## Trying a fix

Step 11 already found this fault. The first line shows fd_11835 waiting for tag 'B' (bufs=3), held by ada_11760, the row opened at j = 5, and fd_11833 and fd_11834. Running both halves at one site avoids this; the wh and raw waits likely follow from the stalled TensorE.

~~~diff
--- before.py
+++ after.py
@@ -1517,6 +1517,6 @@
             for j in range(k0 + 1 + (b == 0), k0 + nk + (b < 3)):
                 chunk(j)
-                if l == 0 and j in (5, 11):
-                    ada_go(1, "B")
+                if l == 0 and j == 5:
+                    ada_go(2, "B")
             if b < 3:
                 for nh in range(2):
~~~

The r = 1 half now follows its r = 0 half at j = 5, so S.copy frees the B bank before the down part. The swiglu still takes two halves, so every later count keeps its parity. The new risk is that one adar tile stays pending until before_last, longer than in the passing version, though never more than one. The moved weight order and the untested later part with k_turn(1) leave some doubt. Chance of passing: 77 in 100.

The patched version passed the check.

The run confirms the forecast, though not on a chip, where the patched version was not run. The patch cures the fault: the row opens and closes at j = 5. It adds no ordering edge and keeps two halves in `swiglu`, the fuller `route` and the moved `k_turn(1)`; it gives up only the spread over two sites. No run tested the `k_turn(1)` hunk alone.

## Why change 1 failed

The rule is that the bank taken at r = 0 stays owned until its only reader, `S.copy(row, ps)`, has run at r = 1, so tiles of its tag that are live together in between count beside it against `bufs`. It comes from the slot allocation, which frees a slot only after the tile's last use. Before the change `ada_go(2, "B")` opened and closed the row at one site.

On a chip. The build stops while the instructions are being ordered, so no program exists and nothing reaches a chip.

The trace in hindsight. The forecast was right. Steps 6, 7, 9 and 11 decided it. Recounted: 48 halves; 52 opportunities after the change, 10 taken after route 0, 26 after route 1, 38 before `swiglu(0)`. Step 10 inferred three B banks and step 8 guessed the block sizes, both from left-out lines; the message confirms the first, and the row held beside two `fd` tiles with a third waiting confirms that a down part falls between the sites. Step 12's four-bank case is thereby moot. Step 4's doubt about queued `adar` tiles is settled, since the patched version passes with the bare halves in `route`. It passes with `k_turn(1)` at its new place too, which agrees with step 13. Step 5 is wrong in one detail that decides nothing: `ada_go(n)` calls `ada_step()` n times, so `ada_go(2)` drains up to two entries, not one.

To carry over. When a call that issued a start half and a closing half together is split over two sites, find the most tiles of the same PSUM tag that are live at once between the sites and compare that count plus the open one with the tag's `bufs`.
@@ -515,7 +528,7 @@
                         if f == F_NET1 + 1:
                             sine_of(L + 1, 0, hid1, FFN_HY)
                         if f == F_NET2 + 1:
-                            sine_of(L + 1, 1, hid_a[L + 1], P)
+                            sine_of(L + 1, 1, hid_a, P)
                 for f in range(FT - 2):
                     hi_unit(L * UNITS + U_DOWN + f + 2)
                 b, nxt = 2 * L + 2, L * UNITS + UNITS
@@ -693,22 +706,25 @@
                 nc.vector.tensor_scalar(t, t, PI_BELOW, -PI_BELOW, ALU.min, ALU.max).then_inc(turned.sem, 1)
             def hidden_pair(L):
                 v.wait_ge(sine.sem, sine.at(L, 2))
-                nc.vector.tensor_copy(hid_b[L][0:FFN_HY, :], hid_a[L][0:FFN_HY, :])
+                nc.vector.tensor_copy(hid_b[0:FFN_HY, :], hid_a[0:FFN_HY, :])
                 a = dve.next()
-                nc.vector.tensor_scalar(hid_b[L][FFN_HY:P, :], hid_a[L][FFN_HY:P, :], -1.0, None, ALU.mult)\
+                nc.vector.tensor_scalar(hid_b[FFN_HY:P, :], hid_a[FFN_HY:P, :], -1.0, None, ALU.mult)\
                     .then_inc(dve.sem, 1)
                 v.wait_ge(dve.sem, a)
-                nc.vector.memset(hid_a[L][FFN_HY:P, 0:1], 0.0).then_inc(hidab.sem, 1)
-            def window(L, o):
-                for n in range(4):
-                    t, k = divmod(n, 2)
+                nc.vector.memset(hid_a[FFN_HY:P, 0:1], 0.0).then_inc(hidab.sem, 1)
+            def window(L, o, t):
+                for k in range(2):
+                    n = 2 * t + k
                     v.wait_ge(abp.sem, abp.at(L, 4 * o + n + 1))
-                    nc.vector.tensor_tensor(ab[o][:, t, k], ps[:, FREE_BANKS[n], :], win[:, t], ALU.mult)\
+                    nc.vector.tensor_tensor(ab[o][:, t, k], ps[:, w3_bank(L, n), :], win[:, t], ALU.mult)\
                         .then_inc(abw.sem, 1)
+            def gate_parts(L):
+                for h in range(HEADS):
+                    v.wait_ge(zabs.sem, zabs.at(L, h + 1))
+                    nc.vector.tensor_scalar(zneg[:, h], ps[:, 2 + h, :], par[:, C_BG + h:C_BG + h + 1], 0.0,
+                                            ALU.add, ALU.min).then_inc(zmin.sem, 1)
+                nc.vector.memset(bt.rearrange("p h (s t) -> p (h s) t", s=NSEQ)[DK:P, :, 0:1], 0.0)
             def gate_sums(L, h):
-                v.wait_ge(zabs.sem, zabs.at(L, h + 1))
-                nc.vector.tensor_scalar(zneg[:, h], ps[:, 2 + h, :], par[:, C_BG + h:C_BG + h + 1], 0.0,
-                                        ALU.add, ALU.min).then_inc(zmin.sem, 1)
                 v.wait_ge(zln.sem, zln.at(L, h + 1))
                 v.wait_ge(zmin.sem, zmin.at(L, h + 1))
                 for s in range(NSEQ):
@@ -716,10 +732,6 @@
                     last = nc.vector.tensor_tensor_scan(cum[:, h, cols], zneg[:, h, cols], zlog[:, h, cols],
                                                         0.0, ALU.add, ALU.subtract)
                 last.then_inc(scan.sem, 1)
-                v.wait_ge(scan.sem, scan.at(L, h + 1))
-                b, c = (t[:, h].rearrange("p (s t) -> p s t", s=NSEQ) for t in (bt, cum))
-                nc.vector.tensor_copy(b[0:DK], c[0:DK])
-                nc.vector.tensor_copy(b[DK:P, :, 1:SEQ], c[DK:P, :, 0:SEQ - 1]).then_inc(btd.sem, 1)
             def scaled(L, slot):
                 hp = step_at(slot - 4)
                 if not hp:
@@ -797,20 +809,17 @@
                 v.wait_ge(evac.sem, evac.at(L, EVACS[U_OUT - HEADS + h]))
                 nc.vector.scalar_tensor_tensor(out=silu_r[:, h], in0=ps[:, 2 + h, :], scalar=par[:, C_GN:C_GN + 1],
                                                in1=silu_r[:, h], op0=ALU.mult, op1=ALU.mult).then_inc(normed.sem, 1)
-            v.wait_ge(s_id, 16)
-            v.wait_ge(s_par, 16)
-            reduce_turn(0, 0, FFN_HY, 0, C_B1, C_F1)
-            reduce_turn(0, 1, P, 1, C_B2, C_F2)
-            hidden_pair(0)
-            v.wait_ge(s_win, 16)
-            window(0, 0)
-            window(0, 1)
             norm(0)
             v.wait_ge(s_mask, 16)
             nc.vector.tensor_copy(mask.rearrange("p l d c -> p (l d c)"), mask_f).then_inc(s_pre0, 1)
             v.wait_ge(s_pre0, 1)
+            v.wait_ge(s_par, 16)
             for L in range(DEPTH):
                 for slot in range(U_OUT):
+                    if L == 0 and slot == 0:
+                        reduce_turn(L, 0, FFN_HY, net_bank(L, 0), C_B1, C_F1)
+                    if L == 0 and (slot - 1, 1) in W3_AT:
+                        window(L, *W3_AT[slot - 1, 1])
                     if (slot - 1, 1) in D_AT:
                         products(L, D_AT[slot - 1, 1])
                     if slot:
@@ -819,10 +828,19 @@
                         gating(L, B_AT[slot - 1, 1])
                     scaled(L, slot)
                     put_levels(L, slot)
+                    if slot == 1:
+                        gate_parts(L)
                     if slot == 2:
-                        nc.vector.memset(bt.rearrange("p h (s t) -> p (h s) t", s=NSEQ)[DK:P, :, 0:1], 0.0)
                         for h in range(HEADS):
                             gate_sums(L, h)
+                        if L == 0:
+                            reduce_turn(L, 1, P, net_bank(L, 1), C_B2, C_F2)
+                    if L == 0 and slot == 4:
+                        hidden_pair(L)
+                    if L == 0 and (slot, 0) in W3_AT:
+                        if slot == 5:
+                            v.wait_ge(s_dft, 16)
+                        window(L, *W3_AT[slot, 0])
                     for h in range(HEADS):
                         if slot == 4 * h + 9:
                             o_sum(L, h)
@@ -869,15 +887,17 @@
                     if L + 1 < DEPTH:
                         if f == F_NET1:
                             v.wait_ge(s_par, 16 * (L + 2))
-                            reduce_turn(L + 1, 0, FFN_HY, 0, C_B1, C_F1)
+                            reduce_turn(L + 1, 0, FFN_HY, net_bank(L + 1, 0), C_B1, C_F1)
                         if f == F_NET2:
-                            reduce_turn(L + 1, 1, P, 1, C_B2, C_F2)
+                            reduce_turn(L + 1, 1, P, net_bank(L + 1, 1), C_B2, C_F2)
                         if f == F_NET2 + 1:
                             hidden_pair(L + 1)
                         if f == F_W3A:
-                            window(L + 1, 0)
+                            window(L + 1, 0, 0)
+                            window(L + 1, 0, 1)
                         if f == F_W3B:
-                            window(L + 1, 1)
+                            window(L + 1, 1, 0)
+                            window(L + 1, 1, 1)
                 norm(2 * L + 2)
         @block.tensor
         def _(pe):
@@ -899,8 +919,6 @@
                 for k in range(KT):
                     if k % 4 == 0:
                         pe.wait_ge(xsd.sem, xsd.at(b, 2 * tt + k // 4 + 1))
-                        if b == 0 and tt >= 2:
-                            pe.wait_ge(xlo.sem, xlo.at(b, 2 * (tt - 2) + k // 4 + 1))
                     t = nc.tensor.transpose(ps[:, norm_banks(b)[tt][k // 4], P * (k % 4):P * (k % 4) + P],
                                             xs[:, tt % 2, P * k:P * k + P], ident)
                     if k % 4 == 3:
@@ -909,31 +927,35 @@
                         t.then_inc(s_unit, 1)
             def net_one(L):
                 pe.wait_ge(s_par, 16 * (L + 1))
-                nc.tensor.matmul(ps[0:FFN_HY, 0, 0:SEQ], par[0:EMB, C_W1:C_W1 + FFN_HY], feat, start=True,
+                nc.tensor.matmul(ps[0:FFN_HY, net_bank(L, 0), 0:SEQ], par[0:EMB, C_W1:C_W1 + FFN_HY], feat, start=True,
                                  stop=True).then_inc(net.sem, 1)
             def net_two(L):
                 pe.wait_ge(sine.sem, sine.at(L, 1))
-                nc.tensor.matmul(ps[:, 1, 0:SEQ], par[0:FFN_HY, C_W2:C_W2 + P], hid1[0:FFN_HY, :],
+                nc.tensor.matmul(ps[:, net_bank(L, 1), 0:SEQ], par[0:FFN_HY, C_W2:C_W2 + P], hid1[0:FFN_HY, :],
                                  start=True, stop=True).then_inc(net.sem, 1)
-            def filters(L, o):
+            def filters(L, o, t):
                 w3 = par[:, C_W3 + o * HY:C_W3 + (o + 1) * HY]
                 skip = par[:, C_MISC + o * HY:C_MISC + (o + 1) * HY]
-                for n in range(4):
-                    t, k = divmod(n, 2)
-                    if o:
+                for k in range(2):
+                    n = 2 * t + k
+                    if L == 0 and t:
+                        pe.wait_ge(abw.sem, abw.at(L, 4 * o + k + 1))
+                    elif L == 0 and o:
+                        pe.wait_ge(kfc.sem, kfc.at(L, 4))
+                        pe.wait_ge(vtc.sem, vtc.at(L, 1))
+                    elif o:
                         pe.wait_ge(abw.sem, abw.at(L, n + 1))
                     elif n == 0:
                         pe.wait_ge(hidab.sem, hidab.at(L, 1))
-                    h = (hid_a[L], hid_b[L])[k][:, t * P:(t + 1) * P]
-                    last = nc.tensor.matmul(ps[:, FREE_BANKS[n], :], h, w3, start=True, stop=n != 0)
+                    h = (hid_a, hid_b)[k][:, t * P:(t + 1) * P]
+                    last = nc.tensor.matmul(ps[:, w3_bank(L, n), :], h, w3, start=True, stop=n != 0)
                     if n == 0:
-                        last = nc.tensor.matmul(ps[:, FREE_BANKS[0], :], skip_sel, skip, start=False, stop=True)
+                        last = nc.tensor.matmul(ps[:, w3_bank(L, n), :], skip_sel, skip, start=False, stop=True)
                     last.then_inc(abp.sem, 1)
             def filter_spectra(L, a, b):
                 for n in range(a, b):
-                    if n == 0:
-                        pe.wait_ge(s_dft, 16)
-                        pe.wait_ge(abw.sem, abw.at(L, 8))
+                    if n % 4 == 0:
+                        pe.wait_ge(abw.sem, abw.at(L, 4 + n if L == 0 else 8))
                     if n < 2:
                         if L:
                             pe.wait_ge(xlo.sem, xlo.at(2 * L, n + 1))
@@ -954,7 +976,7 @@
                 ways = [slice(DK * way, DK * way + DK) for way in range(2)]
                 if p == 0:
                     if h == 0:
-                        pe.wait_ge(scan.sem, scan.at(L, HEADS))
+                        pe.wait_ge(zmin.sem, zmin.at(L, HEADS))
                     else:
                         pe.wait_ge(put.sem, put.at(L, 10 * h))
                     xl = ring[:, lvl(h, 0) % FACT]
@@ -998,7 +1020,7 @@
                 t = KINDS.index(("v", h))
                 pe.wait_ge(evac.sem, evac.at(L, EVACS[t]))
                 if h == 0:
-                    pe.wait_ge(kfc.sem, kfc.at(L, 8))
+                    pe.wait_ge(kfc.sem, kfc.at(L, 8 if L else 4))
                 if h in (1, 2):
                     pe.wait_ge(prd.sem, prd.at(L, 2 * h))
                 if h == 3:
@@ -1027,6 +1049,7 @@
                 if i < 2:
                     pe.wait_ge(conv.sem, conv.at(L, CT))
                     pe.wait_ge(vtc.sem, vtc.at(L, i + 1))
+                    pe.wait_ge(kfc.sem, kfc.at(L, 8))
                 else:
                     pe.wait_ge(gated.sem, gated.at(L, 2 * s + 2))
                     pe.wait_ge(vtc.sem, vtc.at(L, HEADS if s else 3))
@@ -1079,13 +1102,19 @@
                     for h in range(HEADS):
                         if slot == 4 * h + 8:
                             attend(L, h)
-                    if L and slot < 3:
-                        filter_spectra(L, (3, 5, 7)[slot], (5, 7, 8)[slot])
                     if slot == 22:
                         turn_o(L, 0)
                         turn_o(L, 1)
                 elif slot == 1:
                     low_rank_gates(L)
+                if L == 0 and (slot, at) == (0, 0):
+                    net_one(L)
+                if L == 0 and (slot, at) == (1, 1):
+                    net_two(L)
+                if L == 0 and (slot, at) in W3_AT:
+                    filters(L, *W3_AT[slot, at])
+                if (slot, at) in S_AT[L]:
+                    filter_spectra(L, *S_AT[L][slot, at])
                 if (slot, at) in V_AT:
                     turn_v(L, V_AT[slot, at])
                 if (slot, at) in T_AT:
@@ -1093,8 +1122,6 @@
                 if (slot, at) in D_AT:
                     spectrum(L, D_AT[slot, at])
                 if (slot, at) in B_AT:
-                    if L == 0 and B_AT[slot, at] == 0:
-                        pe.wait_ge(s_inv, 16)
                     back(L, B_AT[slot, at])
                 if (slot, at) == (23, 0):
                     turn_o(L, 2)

══════

About this exercise - Filter the lines above so that only those with the string "None" remain, then copy them.

Answer -
-                nc.vector.tensor_scalar(hid_b[L][FFN_HY:P, :], hid_a[L][FFN_HY:P, :], -1.0, None, ALU.mult)\
+                nc.vector.tensor_scalar(hid_b[FFN_HY:P, :], hid_a[FFN_HY:P, :], -1.0, None, ALU.mult)\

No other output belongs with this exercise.